[What to do]:
Please restate, word for word, the lines below that begin at the one with "turns 1..PC-2 become" and end at the one with "cannot be checked.". Leave out all other lines.

[Items from a data source]:
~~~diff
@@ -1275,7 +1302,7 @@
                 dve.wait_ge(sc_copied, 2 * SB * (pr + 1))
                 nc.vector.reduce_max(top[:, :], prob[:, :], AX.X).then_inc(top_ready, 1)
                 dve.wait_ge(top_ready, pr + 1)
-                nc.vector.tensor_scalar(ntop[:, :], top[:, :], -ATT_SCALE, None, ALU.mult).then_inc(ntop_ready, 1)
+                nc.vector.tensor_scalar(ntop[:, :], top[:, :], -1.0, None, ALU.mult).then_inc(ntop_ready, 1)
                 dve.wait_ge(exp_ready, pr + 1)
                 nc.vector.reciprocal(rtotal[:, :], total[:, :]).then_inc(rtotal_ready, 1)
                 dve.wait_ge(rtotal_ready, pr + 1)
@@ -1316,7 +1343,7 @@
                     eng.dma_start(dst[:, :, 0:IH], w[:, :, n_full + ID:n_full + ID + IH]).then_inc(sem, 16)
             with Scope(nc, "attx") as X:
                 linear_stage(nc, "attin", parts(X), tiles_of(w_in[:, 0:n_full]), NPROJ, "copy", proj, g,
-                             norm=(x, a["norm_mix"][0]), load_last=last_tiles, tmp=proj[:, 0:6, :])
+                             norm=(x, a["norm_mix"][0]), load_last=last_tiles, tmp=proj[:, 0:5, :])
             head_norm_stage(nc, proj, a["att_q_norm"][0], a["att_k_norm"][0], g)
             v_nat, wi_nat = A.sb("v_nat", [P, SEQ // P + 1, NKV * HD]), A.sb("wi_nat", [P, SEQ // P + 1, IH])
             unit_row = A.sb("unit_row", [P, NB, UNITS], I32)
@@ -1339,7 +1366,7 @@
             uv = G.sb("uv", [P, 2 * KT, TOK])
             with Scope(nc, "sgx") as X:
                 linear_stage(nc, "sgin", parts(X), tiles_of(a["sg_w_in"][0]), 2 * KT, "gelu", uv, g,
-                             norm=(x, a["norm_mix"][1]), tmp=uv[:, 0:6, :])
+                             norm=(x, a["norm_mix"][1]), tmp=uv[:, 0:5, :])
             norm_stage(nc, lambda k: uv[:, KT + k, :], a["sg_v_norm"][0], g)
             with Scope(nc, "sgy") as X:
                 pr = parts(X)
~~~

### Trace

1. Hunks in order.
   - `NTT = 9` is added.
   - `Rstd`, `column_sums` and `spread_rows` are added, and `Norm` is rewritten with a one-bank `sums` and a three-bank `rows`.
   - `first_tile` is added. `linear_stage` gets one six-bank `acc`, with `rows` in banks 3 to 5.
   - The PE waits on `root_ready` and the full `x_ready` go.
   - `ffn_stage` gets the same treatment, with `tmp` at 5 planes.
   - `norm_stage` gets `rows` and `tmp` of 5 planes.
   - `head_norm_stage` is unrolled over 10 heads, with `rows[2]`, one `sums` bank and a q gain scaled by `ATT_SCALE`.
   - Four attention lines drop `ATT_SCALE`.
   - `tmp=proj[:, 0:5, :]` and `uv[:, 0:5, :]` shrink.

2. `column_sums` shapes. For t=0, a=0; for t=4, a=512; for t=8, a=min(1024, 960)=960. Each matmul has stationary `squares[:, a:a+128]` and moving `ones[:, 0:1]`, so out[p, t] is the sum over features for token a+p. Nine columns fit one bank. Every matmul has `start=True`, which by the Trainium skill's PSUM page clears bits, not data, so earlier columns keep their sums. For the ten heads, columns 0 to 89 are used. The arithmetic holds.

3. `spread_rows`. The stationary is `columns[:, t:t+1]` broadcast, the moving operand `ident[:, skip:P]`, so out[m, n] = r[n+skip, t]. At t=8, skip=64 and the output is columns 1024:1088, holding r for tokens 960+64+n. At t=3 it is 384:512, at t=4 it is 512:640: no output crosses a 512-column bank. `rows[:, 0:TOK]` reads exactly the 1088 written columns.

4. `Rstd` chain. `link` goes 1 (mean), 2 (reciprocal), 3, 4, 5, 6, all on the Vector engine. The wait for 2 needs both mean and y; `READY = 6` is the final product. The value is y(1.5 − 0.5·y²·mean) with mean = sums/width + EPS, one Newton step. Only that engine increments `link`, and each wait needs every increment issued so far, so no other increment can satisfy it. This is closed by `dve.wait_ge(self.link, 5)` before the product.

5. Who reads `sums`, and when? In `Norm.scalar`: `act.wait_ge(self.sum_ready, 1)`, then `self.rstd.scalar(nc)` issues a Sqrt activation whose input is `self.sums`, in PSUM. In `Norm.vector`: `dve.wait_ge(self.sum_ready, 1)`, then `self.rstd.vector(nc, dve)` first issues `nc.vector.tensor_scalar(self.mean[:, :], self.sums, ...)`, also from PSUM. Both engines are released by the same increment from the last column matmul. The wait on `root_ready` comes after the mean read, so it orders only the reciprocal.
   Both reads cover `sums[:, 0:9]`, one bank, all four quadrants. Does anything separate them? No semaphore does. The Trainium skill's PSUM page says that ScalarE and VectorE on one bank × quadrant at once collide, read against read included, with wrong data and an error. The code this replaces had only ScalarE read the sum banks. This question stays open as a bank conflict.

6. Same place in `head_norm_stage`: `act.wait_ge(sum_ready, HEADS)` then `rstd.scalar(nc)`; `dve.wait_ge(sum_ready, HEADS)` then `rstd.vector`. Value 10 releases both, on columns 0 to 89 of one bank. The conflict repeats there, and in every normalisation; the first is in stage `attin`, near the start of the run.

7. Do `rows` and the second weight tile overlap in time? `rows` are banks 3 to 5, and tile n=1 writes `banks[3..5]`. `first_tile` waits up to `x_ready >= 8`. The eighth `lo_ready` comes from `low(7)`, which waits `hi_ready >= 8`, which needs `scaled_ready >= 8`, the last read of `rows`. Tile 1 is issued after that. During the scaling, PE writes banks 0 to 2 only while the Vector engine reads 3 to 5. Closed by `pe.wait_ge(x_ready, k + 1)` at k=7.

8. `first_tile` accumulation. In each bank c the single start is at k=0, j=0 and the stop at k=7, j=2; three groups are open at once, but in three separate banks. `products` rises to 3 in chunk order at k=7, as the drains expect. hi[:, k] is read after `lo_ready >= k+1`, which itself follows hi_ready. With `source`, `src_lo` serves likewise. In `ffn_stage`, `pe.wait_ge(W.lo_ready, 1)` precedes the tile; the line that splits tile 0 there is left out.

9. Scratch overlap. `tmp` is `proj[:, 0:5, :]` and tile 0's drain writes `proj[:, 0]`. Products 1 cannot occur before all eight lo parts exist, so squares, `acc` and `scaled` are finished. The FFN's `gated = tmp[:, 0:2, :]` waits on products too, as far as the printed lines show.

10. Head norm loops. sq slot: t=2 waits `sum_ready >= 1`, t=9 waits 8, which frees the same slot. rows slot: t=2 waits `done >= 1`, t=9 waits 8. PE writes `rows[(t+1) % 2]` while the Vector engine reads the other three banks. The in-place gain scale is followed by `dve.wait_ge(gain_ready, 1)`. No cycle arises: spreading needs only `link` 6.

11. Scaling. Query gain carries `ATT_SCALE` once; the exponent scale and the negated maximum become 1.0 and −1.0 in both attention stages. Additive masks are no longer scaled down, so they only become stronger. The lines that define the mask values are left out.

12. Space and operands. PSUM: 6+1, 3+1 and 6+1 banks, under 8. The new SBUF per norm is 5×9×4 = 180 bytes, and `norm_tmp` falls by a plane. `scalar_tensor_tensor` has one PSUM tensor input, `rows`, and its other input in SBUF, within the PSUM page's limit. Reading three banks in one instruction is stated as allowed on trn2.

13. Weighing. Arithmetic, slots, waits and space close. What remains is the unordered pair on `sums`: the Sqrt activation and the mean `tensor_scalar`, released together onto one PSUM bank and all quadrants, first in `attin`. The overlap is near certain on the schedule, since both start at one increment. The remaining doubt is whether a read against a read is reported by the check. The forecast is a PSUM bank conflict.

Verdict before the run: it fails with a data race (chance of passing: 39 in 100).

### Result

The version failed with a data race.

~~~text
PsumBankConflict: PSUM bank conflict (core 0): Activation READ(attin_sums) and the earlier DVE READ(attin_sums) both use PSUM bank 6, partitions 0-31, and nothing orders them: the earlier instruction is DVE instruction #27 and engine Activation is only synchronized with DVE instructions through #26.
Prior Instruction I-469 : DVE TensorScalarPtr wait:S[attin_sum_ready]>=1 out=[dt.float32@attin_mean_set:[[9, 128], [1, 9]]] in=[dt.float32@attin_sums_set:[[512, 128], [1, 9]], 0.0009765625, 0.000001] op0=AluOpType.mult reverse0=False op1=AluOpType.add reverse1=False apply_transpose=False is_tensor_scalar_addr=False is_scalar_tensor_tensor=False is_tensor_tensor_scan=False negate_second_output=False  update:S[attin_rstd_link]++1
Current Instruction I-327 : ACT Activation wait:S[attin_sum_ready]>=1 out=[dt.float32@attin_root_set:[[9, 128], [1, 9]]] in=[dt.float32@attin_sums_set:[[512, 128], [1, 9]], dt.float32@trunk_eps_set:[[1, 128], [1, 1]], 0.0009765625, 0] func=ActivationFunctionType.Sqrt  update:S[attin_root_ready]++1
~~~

---

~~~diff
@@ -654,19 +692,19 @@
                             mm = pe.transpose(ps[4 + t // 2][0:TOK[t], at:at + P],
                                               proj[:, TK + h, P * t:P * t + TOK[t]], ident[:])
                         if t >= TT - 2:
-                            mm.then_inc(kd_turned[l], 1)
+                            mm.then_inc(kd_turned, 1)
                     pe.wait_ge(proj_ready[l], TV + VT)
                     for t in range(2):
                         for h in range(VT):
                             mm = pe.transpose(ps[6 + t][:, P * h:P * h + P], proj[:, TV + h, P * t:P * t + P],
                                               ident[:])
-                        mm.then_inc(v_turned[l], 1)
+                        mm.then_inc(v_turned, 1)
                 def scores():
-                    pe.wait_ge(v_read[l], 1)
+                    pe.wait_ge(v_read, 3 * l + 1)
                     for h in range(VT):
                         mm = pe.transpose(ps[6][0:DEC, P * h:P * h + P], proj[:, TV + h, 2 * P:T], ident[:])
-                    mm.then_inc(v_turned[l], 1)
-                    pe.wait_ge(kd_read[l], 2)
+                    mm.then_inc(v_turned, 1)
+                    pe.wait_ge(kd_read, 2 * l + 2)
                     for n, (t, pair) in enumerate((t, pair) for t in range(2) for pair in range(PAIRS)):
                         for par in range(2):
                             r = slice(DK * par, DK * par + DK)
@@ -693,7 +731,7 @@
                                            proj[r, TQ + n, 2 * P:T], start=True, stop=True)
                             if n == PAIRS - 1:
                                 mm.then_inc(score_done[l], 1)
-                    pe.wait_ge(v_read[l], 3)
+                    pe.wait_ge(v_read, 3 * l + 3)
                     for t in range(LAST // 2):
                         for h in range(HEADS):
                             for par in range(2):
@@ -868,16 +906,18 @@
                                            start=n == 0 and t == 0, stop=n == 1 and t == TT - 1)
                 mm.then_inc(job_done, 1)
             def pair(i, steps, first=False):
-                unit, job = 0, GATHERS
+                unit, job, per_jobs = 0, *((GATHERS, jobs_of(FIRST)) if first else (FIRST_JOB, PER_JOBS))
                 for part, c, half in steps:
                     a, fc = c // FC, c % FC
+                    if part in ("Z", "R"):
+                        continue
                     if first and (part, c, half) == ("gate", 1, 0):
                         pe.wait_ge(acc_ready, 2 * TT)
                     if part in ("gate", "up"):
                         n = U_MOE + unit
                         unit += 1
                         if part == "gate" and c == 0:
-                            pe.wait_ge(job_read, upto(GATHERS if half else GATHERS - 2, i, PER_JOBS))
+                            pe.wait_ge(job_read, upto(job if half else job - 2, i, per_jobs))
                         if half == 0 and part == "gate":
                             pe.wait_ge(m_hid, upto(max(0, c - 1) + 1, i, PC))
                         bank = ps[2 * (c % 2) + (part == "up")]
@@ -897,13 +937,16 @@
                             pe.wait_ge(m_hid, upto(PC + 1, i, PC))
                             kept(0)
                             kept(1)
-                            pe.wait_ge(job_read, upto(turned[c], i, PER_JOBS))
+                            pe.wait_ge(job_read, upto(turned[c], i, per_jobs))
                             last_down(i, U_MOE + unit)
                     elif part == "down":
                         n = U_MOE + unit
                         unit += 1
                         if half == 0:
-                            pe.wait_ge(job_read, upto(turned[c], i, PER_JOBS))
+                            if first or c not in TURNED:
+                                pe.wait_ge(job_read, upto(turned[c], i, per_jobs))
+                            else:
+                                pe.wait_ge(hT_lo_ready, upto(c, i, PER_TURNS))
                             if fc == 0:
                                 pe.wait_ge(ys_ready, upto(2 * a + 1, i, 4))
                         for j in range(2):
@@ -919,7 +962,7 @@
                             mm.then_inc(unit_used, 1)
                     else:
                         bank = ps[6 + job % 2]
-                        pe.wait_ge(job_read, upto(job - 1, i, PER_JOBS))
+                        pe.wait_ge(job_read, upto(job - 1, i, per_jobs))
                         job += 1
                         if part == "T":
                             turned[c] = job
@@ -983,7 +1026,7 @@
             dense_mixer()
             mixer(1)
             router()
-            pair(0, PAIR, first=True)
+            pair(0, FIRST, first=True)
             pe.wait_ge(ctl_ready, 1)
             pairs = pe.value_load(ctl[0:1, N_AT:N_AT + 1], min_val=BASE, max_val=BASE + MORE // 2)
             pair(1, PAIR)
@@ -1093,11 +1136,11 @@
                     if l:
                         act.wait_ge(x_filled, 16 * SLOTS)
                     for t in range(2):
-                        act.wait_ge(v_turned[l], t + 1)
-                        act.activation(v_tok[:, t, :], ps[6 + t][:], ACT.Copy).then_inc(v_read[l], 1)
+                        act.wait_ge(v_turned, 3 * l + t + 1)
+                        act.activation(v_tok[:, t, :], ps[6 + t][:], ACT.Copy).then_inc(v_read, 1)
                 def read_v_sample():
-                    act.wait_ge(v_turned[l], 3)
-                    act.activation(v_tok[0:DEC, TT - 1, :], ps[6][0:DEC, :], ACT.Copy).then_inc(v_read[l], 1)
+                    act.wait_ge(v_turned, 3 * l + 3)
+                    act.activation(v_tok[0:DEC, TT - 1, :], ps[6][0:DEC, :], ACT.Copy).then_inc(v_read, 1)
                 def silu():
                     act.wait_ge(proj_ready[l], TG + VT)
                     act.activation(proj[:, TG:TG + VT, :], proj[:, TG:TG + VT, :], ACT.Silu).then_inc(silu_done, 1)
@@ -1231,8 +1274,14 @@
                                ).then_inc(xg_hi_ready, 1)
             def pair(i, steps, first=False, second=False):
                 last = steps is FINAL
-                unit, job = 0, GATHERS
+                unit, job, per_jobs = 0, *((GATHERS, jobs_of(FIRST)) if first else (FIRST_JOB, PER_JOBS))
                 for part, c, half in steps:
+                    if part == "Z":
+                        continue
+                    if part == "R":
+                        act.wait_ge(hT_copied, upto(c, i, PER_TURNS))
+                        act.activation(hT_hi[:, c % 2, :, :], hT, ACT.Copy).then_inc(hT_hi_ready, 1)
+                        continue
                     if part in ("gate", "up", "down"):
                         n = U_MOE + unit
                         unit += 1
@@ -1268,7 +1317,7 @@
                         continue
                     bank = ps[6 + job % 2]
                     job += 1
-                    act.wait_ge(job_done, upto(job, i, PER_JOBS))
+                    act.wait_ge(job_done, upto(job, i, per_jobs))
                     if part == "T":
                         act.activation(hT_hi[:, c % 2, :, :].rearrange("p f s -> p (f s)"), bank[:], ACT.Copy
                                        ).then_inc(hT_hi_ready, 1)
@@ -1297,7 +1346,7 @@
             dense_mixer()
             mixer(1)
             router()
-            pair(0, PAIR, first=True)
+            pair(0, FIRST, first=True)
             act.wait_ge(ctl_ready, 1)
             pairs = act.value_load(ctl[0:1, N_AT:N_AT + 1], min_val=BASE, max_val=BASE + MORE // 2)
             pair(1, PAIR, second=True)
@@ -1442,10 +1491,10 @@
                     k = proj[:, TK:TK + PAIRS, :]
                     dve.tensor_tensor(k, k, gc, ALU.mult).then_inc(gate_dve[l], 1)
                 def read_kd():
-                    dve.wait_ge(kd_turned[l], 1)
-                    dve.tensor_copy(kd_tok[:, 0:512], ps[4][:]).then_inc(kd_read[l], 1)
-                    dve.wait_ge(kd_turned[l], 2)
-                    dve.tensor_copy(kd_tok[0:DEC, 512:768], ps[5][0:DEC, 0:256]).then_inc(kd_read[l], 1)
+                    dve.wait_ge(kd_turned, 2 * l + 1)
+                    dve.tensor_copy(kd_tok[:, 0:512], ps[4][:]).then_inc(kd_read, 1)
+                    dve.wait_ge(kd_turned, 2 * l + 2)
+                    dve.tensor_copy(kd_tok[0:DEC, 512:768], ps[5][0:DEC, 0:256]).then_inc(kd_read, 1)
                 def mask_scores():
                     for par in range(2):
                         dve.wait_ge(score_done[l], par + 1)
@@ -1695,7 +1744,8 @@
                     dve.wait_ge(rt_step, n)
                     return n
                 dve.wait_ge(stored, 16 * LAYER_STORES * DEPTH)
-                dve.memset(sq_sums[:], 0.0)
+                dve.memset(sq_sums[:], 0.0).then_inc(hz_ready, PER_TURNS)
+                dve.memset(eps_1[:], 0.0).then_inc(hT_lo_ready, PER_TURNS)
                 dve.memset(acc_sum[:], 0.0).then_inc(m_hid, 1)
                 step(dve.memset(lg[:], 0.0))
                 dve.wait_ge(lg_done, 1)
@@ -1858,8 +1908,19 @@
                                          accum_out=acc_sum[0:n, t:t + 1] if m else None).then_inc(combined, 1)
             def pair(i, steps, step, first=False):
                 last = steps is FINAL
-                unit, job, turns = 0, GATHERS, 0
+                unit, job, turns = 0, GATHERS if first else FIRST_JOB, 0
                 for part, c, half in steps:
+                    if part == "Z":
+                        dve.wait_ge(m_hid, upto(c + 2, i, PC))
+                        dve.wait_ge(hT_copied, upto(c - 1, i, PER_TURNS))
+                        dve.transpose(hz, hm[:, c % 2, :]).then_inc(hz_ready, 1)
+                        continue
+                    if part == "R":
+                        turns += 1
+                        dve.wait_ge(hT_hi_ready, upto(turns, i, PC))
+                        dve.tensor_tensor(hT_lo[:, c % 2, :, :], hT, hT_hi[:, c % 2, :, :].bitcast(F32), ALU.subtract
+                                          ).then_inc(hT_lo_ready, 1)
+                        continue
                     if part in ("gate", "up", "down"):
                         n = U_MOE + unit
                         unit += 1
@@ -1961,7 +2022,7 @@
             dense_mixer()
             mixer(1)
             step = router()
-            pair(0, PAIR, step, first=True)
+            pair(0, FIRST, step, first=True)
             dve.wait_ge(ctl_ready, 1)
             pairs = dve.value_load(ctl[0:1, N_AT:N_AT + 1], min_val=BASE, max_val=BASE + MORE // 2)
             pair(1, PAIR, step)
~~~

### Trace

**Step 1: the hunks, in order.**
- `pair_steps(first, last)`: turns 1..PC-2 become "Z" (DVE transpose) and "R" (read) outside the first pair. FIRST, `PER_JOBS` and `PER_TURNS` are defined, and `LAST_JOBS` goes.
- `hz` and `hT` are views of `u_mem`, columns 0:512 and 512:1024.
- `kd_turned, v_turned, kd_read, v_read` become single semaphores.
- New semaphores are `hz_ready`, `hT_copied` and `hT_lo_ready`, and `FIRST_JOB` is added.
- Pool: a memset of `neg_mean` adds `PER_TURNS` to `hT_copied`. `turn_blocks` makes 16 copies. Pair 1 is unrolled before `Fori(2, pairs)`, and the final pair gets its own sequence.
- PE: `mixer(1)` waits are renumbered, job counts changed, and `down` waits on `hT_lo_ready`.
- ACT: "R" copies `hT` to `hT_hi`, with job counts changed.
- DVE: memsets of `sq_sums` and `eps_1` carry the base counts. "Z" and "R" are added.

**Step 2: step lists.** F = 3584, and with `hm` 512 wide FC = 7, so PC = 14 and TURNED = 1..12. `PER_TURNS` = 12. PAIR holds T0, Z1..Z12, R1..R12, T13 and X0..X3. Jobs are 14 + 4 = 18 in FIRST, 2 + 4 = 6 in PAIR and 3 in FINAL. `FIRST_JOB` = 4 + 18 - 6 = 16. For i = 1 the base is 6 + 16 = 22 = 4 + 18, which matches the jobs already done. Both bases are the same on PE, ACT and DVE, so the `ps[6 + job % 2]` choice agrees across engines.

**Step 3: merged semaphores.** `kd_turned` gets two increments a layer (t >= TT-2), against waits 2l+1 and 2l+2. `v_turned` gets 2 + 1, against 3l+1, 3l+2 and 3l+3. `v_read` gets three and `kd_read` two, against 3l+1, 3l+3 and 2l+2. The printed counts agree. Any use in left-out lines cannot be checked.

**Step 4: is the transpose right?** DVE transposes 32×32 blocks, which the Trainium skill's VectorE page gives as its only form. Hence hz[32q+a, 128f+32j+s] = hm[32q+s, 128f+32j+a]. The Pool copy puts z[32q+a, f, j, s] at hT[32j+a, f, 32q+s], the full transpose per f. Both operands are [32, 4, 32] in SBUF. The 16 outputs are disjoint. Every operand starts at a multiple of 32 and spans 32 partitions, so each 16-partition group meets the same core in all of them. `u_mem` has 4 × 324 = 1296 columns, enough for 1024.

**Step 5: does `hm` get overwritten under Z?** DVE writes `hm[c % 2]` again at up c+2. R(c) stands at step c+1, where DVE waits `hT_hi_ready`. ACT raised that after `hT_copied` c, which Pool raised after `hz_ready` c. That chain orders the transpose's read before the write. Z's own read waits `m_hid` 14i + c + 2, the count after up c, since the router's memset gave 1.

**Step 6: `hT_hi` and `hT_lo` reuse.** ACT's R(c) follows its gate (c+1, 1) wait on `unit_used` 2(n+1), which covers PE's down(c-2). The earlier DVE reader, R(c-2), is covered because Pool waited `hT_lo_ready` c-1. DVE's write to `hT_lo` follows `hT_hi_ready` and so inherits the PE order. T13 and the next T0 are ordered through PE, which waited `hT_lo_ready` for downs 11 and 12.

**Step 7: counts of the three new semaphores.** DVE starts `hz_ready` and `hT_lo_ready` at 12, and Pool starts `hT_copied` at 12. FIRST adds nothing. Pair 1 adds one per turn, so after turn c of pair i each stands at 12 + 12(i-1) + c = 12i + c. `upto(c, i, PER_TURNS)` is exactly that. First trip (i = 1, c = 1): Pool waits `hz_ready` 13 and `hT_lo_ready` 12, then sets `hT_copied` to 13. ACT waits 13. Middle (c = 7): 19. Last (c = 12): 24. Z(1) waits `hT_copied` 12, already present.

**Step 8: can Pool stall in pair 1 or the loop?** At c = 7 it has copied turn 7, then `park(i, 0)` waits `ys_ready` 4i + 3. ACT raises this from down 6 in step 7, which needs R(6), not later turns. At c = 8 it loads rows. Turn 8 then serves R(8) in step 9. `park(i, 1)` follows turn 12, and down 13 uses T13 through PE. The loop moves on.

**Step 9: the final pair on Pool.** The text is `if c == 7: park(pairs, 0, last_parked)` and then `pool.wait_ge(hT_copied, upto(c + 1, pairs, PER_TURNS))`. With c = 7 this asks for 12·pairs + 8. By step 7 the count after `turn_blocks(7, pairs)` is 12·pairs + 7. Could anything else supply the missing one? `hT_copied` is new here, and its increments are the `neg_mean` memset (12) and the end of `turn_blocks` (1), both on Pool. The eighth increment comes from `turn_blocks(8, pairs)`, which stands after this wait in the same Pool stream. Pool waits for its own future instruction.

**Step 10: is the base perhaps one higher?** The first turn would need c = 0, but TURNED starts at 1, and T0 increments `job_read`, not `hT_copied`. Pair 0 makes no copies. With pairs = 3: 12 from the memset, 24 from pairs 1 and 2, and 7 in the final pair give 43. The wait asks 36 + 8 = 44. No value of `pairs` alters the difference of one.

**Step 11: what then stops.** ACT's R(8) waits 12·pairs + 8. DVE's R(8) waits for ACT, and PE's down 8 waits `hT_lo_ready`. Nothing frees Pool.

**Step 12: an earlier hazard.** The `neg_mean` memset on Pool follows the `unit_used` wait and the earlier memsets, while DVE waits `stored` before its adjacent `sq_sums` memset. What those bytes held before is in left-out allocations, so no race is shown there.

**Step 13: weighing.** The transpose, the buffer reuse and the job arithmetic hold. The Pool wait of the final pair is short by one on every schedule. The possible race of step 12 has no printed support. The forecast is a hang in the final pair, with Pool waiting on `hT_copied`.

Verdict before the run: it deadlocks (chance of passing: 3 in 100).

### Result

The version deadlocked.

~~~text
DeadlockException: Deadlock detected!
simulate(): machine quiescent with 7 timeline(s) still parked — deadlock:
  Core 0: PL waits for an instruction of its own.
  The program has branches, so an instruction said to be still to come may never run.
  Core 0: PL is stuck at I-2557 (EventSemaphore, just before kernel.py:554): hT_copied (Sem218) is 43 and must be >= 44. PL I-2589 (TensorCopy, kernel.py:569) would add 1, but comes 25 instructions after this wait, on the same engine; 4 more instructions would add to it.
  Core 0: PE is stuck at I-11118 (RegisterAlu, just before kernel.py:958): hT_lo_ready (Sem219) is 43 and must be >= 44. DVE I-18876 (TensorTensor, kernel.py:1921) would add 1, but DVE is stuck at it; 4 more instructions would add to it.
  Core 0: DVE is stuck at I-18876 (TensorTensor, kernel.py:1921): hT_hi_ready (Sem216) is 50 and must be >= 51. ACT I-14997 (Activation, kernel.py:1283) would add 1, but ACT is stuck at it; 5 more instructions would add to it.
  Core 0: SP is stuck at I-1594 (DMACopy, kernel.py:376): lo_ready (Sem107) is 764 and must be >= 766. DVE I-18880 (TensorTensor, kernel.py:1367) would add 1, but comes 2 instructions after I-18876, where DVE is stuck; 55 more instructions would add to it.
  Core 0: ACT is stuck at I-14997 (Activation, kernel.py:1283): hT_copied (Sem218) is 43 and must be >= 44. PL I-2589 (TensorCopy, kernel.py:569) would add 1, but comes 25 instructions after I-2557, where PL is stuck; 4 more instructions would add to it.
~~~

[Solution to this problem]:
- `pair_steps(first, last)`: turns 1..PC-2 become "Z" (DVE transpose) and "R" (read) outside the first pair. FIRST, `PER_JOBS` and `PER_TURNS` are defined, and `LAST_JOBS` goes.
- `hz` and `hT` are views of `u_mem`, columns 0:512 and 512:1024.
- `kd_turned, v_turned, kd_read, v_read` become single semaphores.
- New semaphores are `hz_ready`, `hT_copied` and `hT_lo_ready`, and `FIRST_JOB` is added.
- Pool: a memset of `neg_mean` adds `PER_TURNS` to `hT_copied`. `turn_blocks` makes 16 copies. Pair 1 is unrolled before `Fori(2, pairs)`, and the final pair gets its own sequence.
- PE: `mixer(1)` waits are renumbered, job counts changed, and `down` waits on `hT_lo_ready`.
- ACT: "R" copies `hT` to `hT_hi`, with job counts changed.
- DVE: memsets of `sq_sums` and `eps_1` carry the base counts. "Z" and "R" are added.

**Step 2: step lists.** F = 3584, and with `hm` 512 wide FC = 7, so PC = 14 and TURNED = 1..12. `PER_TURNS` = 12. PAIR holds T0, Z1..Z12, R1..R12, T13 and X0..X3. Jobs are 14 + 4 = 18 in FIRST, 2 + 4 = 6 in PAIR and 3 in FINAL. `FIRST_JOB` = 4 + 18 - 6 = 16. For i = 1 the base is 6 + 16 = 22 = 4 + 18, which matches the jobs already done. Both bases are the same on PE, ACT and DVE, so the `ps[6 + job % 2]` choice agrees across engines.

**Step 3: merged semaphores.** `kd_turned` gets two increments a layer (t >= TT-2), against waits 2l+1 and 2l+2. `v_turned` gets 2 + 1, against 3l+1, 3l+2 and 3l+3. `v_read` gets three and `kd_read` two, against 3l+1, 3l+3 and 2l+2. The printed counts agree. Any use in left-out lines cannot be checked.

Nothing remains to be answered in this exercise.